**Data under study**
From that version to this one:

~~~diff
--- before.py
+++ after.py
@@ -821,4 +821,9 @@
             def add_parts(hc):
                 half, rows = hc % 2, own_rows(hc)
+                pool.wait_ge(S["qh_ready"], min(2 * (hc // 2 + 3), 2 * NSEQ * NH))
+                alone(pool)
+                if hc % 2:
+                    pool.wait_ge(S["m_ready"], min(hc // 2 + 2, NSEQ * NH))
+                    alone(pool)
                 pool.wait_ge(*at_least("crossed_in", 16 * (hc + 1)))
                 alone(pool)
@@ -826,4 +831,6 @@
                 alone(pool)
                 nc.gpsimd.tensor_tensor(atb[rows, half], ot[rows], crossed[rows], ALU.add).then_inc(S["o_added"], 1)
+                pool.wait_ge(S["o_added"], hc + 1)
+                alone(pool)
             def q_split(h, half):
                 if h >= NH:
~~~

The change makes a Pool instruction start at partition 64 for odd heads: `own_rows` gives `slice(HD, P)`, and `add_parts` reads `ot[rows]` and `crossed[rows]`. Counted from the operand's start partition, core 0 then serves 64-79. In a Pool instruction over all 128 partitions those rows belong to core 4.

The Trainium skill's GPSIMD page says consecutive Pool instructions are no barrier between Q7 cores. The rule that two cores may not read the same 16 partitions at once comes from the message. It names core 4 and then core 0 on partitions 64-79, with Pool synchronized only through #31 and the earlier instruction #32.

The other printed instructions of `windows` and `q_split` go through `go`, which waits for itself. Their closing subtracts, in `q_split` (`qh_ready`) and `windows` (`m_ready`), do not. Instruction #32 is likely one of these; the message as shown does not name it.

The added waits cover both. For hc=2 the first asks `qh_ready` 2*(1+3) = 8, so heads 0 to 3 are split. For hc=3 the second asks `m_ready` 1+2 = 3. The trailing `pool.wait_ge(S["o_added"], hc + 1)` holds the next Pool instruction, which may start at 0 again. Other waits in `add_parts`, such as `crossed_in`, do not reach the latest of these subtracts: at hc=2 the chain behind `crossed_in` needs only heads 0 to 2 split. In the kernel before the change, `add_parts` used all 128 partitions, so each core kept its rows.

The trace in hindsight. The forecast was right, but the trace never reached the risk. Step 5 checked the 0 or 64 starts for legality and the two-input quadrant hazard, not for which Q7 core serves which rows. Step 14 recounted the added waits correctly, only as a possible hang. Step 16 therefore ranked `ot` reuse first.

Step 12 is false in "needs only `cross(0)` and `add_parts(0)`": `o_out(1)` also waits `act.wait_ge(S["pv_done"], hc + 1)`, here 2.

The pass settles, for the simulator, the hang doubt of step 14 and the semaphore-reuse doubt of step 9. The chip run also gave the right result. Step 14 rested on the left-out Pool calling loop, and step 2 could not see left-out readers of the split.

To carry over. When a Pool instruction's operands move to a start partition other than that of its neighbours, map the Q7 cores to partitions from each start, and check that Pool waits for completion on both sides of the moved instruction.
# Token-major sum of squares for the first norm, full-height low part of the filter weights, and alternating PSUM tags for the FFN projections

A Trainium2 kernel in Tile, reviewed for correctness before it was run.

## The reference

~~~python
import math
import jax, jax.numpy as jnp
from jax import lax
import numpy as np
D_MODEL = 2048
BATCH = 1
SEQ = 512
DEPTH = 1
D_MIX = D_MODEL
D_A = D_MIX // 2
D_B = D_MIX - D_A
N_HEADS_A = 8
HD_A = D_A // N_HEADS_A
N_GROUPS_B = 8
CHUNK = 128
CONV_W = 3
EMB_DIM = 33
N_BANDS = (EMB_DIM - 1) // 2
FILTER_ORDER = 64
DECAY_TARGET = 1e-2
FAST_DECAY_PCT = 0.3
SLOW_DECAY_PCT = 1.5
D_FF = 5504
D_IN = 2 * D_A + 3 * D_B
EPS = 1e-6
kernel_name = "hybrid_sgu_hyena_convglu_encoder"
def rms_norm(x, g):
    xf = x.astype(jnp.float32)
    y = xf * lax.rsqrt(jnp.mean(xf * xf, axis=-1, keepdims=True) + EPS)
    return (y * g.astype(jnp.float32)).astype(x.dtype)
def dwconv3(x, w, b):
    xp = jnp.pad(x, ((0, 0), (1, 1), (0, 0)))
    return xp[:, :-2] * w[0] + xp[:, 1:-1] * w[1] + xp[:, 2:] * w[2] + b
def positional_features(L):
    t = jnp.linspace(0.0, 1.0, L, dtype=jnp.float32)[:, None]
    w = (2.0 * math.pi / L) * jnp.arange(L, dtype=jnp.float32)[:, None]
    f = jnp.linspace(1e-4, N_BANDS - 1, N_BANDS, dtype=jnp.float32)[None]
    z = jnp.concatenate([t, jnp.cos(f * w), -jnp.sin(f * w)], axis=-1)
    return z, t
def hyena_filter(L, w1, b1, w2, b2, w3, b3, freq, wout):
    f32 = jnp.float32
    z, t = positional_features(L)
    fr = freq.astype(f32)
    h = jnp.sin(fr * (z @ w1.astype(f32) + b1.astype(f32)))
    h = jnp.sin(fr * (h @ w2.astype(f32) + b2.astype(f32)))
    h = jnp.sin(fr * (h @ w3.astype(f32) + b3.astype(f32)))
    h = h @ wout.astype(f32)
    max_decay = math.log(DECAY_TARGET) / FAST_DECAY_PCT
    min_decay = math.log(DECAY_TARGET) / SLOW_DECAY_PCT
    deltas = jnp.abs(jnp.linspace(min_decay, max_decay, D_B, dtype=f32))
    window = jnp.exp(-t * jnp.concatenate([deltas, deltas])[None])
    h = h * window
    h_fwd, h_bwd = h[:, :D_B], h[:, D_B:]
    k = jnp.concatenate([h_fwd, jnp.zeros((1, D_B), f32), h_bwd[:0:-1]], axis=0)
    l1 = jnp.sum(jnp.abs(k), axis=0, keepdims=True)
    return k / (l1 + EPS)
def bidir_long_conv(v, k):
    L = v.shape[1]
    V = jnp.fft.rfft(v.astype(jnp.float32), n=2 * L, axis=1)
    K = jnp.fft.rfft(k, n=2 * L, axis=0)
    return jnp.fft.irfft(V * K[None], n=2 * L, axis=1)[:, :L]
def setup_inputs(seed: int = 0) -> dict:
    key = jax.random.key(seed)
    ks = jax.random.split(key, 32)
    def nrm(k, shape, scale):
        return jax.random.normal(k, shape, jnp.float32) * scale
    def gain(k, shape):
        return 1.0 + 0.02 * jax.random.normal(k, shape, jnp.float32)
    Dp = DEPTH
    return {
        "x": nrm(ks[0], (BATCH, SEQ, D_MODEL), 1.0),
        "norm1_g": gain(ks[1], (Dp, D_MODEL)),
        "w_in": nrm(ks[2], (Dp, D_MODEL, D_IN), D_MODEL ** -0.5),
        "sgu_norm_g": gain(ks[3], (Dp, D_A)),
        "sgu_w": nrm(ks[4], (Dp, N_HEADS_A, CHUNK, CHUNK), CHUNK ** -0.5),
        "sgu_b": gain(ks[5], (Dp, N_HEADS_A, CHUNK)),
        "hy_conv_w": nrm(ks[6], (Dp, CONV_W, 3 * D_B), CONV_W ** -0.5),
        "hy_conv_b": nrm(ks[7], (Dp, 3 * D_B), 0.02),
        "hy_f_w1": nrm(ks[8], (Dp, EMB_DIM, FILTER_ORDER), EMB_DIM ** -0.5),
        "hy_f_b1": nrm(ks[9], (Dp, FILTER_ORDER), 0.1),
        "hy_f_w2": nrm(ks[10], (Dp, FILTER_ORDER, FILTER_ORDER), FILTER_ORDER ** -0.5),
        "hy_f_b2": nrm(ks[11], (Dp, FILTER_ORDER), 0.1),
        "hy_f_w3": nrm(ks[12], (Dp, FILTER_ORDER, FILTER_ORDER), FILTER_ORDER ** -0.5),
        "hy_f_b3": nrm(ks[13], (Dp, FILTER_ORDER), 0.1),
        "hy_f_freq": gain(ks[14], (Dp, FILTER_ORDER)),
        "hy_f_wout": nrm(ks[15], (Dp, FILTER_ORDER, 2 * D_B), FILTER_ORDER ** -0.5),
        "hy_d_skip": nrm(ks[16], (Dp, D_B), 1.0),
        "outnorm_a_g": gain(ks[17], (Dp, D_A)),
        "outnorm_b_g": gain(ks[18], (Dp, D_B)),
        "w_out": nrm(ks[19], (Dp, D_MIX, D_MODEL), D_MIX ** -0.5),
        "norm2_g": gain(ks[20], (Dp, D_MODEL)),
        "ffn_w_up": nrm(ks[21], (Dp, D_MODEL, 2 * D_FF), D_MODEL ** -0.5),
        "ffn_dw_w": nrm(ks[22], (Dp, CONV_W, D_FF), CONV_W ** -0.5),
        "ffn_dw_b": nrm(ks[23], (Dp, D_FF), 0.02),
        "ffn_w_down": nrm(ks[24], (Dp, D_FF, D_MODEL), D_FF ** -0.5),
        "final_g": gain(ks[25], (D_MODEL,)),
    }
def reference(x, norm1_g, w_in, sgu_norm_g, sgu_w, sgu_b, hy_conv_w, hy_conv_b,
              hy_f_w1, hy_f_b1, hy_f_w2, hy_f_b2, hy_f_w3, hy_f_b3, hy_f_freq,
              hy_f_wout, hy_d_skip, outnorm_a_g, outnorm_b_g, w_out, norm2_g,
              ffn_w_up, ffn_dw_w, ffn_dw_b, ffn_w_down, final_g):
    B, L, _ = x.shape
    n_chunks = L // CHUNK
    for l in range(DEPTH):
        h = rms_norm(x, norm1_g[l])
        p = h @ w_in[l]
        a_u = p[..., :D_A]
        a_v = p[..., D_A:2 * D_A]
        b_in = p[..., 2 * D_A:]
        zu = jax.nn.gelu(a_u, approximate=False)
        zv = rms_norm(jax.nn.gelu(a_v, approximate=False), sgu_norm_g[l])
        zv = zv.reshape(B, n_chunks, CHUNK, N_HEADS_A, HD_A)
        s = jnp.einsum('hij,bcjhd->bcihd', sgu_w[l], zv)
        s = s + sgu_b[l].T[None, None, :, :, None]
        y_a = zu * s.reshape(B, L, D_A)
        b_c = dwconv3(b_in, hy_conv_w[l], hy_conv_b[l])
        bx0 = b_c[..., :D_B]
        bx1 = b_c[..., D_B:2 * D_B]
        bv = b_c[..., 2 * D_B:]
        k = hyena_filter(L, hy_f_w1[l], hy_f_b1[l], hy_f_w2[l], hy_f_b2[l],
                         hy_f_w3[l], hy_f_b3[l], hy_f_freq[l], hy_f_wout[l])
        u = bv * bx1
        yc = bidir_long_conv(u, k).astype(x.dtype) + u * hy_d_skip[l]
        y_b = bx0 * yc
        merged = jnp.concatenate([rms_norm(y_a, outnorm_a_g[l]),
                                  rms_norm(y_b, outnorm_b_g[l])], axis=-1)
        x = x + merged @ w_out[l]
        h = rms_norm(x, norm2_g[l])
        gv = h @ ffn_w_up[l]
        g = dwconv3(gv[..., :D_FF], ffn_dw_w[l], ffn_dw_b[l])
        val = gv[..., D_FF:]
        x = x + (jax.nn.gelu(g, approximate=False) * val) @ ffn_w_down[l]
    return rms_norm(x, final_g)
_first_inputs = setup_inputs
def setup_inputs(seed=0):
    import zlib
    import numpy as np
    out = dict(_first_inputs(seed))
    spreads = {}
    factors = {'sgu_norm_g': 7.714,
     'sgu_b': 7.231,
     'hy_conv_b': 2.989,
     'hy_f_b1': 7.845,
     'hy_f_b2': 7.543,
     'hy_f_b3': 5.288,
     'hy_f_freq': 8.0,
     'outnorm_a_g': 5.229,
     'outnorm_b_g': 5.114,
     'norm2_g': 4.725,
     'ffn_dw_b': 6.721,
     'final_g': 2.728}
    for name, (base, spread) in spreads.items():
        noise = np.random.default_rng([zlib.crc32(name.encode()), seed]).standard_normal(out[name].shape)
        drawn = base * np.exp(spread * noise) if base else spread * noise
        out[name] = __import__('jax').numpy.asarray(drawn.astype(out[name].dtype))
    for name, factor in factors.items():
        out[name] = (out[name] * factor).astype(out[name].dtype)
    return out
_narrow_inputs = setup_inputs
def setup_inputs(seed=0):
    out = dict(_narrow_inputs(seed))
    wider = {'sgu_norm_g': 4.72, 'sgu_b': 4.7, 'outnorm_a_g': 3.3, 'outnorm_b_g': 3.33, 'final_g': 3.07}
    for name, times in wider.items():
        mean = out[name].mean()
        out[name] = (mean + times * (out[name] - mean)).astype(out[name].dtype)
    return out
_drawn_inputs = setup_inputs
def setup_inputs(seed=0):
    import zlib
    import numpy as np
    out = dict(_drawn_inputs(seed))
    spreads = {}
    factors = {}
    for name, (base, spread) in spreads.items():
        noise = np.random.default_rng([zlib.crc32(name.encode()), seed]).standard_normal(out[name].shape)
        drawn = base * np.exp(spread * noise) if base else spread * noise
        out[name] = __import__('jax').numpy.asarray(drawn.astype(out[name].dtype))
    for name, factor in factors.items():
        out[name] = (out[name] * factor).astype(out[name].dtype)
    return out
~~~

**The problem**
Your response should hold the lines from the first line of the entries above through the line with "The other printed", each retyped exactly, and nothing else.

**Exercise answer**
From that version to this one:

~~~diff
--- before.py
+++ after.py
@@ -821,4 +821,9 @@
             def add_parts(hc):
                 half, rows = hc % 2, own_rows(hc)
+                pool.wait_ge(S["qh_ready"], min(2 * (hc // 2 + 3), 2 * NSEQ * NH))
+                alone(pool)
+                if hc % 2:
+                    pool.wait_ge(S["m_ready"], min(hc // 2 + 2, NSEQ * NH))
+                    alone(pool)
                 pool.wait_ge(*at_least("crossed_in", 16 * (hc + 1)))
                 alone(pool)
@@ -826,4 +831,6 @@
                 alone(pool)
                 nc.gpsimd.tensor_tensor(atb[rows, half], ot[rows], crossed[rows], ALU.add).then_inc(S["o_added"], 1)
+                pool.wait_ge(S["o_added"], hc + 1)
+                alone(pool)
             def q_split(h, half):
                 if h >= NH:
~~~

The change makes a Pool instruction start at partition 64 for odd heads: `own_rows` gives `slice(HD, P)`, and `add_parts` reads `ot[rows]` and `crossed[rows]`. Counted from the operand's start partition, core 0 then serves 64-79. In a Pool instruction over all 128 partitions those rows belong to core 4.

The Trainium skill's GPSIMD page says consecutive Pool instructions are no barrier between Q7 cores. The rule that two cores may not read the same 16 partitions at once comes from the message. It names core 4 and then core 0 on partitions 64-79, with Pool synchronized only through #31 and the earlier instruction #32.

The other printed instructions of `windows` and `q_split` go through `go`, which waits for itself. Their closing subtracts, in `q_split` (`qh_ready`) and `windows` (`m_ready`), do not. Instruction #32 is likely one of these; the message as shown does not name it.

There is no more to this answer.